[Stored items from a collection]
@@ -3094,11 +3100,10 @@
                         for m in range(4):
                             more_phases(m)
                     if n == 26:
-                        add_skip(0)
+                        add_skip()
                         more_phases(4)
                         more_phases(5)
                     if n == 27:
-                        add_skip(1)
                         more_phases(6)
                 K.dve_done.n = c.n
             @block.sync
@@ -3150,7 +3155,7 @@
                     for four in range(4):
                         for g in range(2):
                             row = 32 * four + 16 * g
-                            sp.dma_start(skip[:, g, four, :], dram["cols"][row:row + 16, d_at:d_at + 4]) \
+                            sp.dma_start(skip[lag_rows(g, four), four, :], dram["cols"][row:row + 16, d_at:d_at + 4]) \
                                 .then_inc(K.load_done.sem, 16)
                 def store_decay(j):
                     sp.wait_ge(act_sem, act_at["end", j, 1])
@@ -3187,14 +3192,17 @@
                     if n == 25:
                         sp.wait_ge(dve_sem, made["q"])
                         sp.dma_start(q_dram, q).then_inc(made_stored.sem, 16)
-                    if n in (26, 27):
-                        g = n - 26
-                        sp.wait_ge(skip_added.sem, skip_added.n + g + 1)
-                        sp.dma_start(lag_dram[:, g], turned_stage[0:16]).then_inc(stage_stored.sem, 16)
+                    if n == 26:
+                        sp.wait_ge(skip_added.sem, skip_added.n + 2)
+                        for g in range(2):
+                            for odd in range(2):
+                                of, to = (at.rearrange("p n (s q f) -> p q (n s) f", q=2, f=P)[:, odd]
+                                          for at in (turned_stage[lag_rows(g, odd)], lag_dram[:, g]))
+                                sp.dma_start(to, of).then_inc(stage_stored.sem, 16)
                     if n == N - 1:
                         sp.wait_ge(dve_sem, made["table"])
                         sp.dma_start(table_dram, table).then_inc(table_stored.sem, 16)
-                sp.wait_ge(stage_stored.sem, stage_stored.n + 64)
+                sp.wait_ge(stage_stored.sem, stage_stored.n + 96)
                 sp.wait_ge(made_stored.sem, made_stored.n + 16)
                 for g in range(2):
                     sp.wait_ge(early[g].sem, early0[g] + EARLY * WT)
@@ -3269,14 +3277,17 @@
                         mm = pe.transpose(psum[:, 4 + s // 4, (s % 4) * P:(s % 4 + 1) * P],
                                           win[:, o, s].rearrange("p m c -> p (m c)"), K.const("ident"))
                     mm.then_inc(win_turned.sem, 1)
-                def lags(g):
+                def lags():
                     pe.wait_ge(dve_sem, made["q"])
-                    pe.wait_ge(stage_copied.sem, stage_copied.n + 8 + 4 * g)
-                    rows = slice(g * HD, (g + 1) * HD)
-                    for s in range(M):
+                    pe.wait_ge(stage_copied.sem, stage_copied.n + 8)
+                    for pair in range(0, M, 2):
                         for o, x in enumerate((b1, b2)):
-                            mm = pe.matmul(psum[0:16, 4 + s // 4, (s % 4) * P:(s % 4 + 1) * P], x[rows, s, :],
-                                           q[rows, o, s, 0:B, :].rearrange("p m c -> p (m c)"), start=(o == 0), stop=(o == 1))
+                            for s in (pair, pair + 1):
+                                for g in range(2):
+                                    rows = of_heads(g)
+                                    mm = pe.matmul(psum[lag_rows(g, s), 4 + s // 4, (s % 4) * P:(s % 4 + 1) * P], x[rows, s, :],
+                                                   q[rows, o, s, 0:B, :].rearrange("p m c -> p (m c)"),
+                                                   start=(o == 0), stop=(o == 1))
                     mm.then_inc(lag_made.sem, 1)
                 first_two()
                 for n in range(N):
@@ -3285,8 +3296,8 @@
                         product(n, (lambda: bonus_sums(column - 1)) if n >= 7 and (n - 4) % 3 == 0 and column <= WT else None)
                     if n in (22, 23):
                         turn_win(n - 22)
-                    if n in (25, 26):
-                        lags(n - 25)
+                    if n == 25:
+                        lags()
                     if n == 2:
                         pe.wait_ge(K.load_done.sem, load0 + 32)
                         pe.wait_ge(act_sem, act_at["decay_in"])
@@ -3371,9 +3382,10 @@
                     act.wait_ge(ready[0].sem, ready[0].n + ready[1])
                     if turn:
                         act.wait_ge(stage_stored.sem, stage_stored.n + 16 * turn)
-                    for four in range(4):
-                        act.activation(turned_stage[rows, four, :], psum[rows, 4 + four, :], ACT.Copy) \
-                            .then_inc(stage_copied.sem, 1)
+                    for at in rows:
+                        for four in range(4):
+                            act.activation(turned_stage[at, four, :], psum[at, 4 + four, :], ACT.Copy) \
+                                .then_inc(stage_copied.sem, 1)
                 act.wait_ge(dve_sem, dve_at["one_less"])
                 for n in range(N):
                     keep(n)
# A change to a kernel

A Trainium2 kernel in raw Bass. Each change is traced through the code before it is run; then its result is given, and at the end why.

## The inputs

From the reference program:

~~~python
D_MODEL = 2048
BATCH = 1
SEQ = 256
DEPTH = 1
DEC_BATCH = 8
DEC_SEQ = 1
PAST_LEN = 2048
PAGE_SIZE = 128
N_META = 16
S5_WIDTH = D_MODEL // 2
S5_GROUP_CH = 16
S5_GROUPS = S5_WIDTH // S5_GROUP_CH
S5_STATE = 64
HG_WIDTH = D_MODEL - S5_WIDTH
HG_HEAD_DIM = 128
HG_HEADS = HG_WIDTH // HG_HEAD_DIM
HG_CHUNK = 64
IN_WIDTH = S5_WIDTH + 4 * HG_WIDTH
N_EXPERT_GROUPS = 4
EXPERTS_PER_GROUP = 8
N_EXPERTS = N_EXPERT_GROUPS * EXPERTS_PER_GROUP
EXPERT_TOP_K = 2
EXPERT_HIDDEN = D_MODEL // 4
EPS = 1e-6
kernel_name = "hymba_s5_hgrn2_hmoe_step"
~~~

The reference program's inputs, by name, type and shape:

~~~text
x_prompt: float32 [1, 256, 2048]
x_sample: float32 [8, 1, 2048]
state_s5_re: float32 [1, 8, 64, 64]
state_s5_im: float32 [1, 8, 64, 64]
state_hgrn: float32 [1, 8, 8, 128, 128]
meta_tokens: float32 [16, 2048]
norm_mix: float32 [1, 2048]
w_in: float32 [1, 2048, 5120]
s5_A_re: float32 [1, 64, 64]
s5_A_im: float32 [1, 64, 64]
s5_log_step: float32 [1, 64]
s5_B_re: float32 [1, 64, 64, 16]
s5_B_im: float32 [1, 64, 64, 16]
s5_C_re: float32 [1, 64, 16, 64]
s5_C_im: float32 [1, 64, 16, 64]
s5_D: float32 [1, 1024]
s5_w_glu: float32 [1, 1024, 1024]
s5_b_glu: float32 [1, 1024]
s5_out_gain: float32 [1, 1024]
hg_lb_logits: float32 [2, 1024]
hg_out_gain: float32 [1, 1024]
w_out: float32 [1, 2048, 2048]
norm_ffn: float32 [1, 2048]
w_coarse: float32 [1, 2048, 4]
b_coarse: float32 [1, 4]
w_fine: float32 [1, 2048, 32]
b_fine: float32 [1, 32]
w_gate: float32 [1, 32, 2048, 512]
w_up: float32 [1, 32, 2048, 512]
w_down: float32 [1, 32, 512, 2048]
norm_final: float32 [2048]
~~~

--

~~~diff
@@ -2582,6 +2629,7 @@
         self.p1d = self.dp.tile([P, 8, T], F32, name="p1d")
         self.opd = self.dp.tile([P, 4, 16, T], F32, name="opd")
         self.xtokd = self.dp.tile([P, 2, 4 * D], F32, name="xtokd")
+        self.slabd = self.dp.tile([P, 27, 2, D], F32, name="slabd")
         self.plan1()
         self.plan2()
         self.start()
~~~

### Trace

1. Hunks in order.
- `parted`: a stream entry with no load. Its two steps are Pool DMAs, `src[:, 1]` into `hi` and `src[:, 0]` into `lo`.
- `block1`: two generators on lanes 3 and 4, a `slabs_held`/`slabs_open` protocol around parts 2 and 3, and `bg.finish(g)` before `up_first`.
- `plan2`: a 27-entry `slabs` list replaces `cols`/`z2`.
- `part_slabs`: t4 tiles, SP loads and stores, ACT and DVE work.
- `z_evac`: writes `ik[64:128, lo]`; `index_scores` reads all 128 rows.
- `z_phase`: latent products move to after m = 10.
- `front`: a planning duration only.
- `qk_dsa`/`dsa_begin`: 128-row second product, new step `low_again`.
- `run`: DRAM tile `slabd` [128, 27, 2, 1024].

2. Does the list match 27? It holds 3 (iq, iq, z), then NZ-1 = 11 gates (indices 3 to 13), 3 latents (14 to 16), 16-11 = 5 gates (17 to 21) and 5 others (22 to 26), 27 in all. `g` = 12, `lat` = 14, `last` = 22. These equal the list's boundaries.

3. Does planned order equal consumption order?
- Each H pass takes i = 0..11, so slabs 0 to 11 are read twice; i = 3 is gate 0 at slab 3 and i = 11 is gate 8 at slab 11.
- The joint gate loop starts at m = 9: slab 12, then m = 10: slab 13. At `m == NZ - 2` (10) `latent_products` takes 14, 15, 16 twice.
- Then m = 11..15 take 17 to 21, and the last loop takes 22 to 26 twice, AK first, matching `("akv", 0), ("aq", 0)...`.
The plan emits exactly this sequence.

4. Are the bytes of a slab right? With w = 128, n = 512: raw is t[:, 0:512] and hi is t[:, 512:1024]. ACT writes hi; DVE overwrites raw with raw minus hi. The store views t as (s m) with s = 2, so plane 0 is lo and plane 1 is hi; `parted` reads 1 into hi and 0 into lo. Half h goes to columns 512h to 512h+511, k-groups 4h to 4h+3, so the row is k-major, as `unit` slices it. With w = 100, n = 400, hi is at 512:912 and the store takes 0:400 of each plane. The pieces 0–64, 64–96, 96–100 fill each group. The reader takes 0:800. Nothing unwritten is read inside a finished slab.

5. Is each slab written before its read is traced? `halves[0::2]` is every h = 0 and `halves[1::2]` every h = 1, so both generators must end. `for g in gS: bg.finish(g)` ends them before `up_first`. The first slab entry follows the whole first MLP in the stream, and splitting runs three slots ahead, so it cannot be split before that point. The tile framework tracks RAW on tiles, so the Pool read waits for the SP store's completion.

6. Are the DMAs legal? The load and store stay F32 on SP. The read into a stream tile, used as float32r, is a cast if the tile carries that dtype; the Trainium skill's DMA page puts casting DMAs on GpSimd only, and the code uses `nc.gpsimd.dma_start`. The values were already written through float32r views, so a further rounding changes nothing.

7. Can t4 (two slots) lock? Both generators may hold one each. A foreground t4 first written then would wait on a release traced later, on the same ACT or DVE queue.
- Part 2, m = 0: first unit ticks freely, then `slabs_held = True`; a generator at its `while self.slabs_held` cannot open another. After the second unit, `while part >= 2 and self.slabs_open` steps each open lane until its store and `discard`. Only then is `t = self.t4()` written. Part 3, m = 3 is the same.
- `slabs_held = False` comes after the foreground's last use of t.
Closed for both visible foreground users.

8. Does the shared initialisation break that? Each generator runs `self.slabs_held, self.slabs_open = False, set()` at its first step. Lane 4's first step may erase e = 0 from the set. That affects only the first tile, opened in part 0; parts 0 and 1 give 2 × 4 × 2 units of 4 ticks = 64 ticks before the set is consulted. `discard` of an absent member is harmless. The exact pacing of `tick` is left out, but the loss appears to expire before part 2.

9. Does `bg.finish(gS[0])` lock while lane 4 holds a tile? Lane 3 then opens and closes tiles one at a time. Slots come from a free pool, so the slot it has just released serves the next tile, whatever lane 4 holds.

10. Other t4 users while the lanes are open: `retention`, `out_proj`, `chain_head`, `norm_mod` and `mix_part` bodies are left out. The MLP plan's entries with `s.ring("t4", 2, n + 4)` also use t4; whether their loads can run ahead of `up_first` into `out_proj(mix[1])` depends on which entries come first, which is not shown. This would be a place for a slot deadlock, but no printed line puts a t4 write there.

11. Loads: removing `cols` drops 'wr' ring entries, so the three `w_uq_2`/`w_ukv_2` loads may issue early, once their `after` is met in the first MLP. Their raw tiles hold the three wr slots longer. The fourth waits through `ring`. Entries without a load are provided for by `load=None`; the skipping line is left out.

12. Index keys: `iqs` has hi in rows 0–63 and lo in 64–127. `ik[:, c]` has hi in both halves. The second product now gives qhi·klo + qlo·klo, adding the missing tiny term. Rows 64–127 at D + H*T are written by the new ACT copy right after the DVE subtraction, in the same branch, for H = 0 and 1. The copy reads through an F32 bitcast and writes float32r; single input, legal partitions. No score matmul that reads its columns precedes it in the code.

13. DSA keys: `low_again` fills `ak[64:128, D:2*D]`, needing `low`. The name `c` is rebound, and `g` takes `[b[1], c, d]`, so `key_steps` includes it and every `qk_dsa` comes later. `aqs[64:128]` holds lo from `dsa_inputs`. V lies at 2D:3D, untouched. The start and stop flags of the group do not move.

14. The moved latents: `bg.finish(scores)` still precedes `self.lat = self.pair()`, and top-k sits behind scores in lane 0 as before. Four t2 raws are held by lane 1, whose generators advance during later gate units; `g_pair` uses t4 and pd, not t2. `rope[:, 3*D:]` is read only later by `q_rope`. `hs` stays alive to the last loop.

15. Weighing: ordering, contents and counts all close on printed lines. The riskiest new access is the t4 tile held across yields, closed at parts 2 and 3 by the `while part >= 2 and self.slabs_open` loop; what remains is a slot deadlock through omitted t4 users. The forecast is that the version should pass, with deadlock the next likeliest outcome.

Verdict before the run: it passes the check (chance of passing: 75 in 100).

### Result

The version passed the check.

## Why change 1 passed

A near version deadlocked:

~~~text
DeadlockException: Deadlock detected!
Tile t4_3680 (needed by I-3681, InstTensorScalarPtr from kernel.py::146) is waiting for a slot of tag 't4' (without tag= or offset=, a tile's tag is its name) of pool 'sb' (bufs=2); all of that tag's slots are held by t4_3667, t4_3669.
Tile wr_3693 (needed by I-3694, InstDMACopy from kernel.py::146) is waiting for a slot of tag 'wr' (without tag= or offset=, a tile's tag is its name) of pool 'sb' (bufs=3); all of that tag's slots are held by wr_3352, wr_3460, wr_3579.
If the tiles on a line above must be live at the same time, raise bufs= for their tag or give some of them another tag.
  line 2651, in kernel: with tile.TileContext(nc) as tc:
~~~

#### WORK REQUEST
Checking each line of the data, count the ones containing "loads", and give only that count.

#### RESULT
3